**EXERCISE OBJECTIVE**
Every record must be repeated exactly, with no omission.

[Extracted data entries]
________________________
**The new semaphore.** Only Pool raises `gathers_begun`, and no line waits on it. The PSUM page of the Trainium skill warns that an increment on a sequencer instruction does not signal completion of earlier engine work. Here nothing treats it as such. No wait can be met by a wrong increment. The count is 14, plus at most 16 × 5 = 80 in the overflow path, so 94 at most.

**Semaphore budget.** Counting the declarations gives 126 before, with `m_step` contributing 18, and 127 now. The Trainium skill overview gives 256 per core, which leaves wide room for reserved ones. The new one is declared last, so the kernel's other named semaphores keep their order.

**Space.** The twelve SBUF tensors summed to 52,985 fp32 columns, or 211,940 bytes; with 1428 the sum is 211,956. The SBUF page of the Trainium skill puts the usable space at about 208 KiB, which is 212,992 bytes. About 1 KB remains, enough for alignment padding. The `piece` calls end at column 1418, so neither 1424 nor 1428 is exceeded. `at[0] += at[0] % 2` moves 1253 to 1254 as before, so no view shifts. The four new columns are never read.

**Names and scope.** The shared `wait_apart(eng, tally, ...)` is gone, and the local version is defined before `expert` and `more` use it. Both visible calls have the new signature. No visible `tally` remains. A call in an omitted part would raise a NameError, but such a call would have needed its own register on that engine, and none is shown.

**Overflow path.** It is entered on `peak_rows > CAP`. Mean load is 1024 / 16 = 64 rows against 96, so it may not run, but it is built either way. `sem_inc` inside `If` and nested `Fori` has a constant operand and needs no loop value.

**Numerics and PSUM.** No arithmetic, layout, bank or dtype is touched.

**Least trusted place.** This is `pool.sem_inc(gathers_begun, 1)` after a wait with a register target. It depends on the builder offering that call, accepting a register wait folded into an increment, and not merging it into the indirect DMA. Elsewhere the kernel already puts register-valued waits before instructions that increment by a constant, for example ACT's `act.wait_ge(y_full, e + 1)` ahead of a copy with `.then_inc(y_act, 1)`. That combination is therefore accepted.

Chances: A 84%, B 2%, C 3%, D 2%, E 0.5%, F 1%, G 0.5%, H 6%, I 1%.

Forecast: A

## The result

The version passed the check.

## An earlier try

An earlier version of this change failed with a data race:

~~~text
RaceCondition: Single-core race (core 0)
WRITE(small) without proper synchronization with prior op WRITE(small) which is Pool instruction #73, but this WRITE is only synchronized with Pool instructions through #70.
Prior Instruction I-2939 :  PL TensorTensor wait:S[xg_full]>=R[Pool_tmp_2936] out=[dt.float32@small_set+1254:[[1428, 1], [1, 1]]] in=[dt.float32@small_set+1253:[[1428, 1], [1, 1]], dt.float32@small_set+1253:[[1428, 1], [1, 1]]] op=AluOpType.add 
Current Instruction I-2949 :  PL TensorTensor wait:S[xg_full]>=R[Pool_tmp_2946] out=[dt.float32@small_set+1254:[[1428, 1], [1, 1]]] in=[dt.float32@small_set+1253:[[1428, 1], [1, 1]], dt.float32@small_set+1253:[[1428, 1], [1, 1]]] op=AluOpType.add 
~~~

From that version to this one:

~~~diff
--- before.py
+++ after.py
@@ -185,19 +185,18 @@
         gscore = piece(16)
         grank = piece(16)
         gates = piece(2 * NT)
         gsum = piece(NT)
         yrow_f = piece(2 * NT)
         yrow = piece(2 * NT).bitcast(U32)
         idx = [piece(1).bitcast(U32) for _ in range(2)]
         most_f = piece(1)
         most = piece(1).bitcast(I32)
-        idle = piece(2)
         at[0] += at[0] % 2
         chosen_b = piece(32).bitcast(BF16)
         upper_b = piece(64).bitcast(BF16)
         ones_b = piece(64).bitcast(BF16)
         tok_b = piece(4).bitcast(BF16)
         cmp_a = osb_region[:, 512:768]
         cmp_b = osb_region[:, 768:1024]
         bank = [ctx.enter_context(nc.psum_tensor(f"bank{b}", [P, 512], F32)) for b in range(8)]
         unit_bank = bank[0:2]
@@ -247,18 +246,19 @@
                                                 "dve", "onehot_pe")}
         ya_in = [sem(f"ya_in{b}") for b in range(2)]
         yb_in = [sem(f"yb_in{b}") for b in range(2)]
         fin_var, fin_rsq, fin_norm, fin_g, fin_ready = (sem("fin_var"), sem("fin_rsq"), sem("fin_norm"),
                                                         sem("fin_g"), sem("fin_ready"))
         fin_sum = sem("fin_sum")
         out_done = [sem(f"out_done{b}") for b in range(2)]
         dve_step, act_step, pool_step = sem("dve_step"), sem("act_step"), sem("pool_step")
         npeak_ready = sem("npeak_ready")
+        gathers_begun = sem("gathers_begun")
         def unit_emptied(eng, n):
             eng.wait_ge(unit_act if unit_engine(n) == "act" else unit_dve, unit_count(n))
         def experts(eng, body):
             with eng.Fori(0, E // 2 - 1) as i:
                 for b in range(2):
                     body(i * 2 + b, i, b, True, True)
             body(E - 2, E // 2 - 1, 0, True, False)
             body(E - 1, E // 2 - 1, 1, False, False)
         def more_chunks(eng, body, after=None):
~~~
________________________
**EXPECTED ANSWER**
**The new semaphore.** Only Pool raises `gathers_begun`, and no line waits on it. The PSUM page of the Trainium skill warns that an increment on a sequencer instruction does not signal completion of earlier engine work. Here nothing treats it as such. No wait can be met by a wrong increment. The count is 14, plus at most 16 × 5 = 80 in the overflow path, so 94 at most.

**Semaphore budget.** Counting the declarations gives 126 before, with `m_step` contributing 18, and 127 now. The Trainium skill overview gives 256 per core, which leaves wide room for reserved ones. The new one is declared last, so the kernel's other named semaphores keep their order.

**Space.** The twelve SBUF tensors summed to 52,985 fp32 columns, or 211,940 bytes; with 1428 the sum is 211,956. The SBUF page of the Trainium skill puts the usable space at about 208 KiB, which is 212,992 bytes. About 1 KB remains, enough for alignment padding. The `piece` calls end at column 1418, so neither 1424 nor 1428 is exceeded. `at[0] += at[0] % 2` moves 1253 to 1254 as before, so no view shifts. The four new columns are never read.

**Names and scope.** The shared `wait_apart(eng, tally, ...)` is gone, and the local version is defined before `expert` and `more` use it. Both visible calls have the new signature. No visible `tally` remains. A call in an omitted part would raise a NameError, but such a call would have needed its own register on that engine, and none is shown.

**Overflow path.** It is entered on `peak_rows > CAP`. Mean load is 1024 / 16 = 64 rows against 96, so it may not run, but it is built either way. `sem_inc` inside `If` and nested `Fori` has a constant operand and needs no loop value.

**Numerics and PSUM.** No arithmetic, layout, bank or dtype is touched.

**Least trusted place.** This is `pool.sem_inc(gathers_begun, 1)` after a wait with a register target. It depends on the builder offering that call, accepting a register wait folded into an increment, and not merging it into the indirect DMA. Elsewhere the kernel already puts register-valued waits before instructions that increment by a constant, for example ACT's `act.wait_ge(y_full, e + 1)` ahead of a copy with `.then_inc(y_act, 1)`. That combination is therefore accepted.

Chances: A 84%, B 2%, C 3%, D 2%, E 0.5%, F 1%, G 0.5%, H 6%, I 1%.

Forecast: A

## The result

The version passed the check.

## An earlier try

An earlier version of this change failed with a data race:

~~~text
RaceCondition: Single-core race (core 0)
WRITE(small) without proper synchronization with prior op WRITE(small) which is Pool instruction #73, but this WRITE is only synchronized with Pool instructions through #70.
Prior Instruction I-2939 :  PL TensorTensor wait:S[xg_full]>=R[Pool_tmp_2936] out=[dt.float32@small_set+1254:[[1428, 1], [1, 1]]] in=[dt.float32@small_set+1253:[[1428, 1], [1, 1]], dt.float32@small_set+1253:[[1428, 1], [1, 1]]] op=AluOpType.add 
Current Instruction I-2949 :  PL TensorTensor wait:S[xg_full]>=R[Pool_tmp_2946] out=[dt.float32@small_set+1254:[[1428, 1], [1, 1]]] in=[dt.float32@small_set+1253:[[1428, 1], [1, 1]], dt.float32@small_set+1253:[[1428, 1], [1, 1]]] op=AluOpType.add 
~~~

From that version to this one:

~~~diff
--- before.py
+++ after.py
@@ -185,19 +185,18 @@
         gscore = piece(16)
         grank = piece(16)
         gates = piece(2 * NT)
         gsum = piece(NT)
         yrow_f = piece(2 * NT)
         yrow = piece(2 * NT).bitcast(U32)
         idx = [piece(1).bitcast(U32) for _ in range(2)]
         most_f = piece(1)
         most = piece(1).bitcast(I32)
-        idle = piece(2)
         at[0] += at[0] % 2
         chosen_b = piece(32).bitcast(BF16)
         upper_b = piece(64).bitcast(BF16)
         ones_b = piece(64).bitcast(BF16)
         tok_b = piece(4).bitcast(BF16)
         cmp_a = osb_region[:, 512:768]
         cmp_b = osb_region[:, 768:1024]
         bank = [ctx.enter_context(nc.psum_tensor(f"bank{b}", [P, 512], F32)) for b in range(8)]
         unit_bank = bank[0:2]
@@ -247,18 +246,19 @@
                                                 "dve", "onehot_pe")}
         ya_in = [sem(f"ya_in{b}") for b in range(2)]
         yb_in = [sem(f"yb_in{b}") for b in range(2)]
         fin_var, fin_rsq, fin_norm, fin_g, fin_ready = (sem("fin_var"), sem("fin_rsq"), sem("fin_norm"),
                                                         sem("fin_g"), sem("fin_ready"))
         fin_sum = sem("fin_sum")
         out_done = [sem(f"out_done{b}") for b in range(2)]
         dve_step, act_step, pool_step = sem("dve_step"), sem("act_step"), sem("pool_step")
         npeak_ready = sem("npeak_ready")
+        gathers_begun = sem("gathers_begun")
         def unit_emptied(eng, n):
             eng.wait_ge(unit_act if unit_engine(n) == "act" else unit_dve, unit_count(n))
         def experts(eng, body):
             with eng.Fori(0, E // 2 - 1) as i:
                 for b in range(2):
                     body(i * 2 + b, i, b, True, True)
             body(E - 2, E // 2 - 1, 0, True, False)
             body(E - 1, E // 2 - 1, 1, False, False)
         def more_chunks(eng, body, after=None):
~~~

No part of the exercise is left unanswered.